EXERCISE DIRECTIONS:
In the records below, find the line that contains "WINDOW = 128" and the line that contains "A_WIDTH = A_HEADS * A_DV". Set down exactly those lines and every line between them, and nothing more.

##### INFORMATION SHOWN #####

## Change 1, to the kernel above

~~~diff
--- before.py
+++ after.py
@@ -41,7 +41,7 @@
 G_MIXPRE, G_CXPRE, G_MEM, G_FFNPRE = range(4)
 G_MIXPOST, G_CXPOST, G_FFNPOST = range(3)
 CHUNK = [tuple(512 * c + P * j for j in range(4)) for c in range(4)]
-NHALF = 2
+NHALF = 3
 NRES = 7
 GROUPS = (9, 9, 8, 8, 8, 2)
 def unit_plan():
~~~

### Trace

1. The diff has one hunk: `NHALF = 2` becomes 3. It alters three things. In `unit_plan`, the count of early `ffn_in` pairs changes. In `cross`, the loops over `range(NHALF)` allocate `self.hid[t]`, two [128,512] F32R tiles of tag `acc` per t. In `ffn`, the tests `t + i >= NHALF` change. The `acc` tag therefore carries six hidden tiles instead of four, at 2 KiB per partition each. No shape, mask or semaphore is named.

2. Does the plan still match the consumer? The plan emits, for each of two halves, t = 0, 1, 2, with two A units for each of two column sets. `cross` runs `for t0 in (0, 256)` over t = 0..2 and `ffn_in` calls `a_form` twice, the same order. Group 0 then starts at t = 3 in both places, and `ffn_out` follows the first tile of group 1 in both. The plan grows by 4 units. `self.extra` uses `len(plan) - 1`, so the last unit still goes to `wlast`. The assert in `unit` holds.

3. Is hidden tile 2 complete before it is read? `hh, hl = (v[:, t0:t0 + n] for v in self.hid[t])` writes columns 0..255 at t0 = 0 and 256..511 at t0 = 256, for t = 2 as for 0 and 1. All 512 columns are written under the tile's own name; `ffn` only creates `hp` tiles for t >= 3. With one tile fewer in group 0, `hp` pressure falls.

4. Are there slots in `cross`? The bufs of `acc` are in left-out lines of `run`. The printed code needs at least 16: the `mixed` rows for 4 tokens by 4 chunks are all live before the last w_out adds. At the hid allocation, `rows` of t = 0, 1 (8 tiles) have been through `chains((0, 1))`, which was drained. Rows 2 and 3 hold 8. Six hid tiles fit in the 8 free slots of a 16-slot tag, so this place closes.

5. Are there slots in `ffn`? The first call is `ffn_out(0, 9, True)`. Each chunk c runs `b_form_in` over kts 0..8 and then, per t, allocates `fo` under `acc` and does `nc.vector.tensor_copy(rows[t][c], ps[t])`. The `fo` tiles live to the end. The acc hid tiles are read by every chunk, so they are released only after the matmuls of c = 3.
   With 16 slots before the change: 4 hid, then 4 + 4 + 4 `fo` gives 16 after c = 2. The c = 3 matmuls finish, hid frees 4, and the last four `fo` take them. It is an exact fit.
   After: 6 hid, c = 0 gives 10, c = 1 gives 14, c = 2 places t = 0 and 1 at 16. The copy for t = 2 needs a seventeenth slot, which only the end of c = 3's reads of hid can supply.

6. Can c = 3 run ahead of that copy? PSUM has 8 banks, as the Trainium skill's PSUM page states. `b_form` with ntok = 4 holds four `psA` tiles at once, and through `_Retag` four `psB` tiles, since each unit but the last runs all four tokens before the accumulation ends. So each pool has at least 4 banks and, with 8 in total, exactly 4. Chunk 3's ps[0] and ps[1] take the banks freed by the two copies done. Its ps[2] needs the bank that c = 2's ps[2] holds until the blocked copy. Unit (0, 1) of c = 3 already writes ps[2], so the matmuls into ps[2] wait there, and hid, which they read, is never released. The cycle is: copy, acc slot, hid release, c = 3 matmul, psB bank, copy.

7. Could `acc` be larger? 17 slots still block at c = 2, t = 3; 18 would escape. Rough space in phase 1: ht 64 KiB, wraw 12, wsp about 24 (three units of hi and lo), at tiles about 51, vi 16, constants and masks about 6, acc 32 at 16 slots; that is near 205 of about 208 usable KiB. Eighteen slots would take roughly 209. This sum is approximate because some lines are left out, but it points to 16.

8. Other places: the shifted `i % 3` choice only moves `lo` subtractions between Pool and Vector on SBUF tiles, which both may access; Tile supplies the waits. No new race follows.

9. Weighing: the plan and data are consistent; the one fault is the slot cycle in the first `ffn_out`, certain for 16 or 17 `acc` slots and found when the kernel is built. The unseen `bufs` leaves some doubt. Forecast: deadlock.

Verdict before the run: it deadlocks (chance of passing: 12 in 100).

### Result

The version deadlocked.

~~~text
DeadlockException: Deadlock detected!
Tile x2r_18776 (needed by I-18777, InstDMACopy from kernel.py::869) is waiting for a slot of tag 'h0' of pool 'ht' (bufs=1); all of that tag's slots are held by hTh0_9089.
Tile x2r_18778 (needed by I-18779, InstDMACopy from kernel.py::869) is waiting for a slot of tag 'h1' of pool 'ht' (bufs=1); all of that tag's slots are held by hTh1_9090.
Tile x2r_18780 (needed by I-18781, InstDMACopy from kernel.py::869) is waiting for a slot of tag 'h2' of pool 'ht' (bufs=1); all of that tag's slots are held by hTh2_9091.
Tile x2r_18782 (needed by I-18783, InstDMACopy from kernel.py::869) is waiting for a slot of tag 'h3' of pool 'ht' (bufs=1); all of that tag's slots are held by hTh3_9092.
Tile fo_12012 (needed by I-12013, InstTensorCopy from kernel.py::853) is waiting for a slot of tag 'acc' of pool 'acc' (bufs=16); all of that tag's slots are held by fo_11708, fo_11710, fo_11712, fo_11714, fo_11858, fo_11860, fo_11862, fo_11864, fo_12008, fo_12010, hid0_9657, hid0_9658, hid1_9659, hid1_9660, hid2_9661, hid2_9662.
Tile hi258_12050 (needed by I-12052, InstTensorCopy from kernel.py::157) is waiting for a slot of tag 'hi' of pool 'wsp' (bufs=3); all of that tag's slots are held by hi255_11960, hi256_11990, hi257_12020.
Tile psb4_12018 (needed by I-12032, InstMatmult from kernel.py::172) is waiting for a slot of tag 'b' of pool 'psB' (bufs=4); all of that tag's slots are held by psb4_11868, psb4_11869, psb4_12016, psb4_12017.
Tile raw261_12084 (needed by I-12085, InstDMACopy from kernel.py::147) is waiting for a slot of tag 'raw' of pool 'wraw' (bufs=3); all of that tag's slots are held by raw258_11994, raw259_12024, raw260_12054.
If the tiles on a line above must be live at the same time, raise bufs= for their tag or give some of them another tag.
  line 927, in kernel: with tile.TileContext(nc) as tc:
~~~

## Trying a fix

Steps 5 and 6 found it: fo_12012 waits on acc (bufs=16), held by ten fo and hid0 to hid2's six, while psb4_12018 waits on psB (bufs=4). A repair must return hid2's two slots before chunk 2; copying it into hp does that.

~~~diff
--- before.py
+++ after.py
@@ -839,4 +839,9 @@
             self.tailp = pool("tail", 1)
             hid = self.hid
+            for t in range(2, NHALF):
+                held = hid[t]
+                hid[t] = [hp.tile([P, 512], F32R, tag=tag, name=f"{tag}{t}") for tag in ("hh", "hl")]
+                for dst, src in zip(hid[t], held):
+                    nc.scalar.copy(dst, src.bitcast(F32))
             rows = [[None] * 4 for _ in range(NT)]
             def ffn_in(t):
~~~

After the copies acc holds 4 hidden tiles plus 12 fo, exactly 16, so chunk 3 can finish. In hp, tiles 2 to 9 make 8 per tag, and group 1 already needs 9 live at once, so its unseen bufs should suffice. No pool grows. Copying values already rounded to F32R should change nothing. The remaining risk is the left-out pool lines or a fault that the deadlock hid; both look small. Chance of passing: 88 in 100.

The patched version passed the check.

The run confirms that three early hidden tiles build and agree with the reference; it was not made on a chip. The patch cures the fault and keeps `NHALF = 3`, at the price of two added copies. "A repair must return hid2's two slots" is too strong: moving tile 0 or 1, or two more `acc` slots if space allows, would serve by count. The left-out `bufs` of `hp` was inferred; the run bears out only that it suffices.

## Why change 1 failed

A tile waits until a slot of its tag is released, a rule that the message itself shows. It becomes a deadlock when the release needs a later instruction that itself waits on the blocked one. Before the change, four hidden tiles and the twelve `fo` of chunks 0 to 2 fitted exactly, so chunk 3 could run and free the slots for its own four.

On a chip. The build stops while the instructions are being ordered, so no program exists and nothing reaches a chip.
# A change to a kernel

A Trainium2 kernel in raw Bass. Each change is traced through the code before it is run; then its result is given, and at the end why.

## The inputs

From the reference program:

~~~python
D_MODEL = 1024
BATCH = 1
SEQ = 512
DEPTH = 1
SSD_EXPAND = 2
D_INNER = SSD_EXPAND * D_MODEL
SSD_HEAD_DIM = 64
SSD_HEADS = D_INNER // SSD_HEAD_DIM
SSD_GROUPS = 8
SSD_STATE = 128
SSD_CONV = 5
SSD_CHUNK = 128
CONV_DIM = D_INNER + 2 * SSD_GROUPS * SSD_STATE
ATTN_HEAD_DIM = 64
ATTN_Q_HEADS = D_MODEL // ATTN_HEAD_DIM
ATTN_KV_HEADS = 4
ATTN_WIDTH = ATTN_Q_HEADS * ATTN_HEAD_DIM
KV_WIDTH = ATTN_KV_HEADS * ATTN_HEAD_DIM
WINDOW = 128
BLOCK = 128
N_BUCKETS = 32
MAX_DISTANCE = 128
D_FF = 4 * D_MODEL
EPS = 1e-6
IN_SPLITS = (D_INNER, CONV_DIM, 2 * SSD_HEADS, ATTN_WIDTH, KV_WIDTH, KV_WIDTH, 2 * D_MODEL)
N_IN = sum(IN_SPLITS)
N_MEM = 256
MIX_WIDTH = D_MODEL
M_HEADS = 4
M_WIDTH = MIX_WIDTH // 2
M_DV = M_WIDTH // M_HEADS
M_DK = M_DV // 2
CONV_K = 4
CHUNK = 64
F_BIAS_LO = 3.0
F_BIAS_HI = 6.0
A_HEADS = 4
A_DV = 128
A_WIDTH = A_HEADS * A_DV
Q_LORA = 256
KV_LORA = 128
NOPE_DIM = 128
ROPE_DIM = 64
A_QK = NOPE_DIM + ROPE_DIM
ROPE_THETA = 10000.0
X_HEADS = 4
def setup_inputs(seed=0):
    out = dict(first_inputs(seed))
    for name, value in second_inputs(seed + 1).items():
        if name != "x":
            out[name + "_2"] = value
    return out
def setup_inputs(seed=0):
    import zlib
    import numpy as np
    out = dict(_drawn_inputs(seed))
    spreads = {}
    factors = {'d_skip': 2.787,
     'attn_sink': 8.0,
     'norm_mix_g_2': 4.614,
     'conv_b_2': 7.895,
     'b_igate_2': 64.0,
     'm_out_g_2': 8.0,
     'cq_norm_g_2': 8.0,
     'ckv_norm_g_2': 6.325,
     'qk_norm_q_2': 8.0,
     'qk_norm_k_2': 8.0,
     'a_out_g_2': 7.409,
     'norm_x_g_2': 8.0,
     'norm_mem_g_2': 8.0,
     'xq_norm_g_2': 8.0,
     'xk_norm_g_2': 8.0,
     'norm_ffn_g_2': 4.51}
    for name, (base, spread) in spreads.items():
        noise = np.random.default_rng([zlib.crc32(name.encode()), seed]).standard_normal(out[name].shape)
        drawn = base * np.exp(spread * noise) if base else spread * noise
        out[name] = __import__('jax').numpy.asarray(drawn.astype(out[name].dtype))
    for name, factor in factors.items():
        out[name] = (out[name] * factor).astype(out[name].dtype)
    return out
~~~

#####

RESULT BELOW:
WINDOW = 128
BLOCK = 128
N_BUCKETS = 32
MAX_DISTANCE = 128
D_FF = 4 * D_MODEL
EPS = 1e-6
IN_SPLITS = (D_INNER, CONV_DIM, 2 * SSD_HEADS, ATTN_WIDTH, KV_WIDTH, KV_WIDTH, 2 * D_MODEL)
N_IN = sum(IN_SPLITS)
N_MEM = 256
MIX_WIDTH = D_MODEL
M_HEADS = 4
M_WIDTH = MIX_WIDTH // 2
M_DV = M_WIDTH // M_HEADS
M_DK = M_DV // 2
CONV_K = 4
CHUNK = 64
F_BIAS_LO = 3.0
F_BIAS_HI = 6.0
A_HEADS = 4
A_DV = 128
A_WIDTH = A_HEADS * A_DV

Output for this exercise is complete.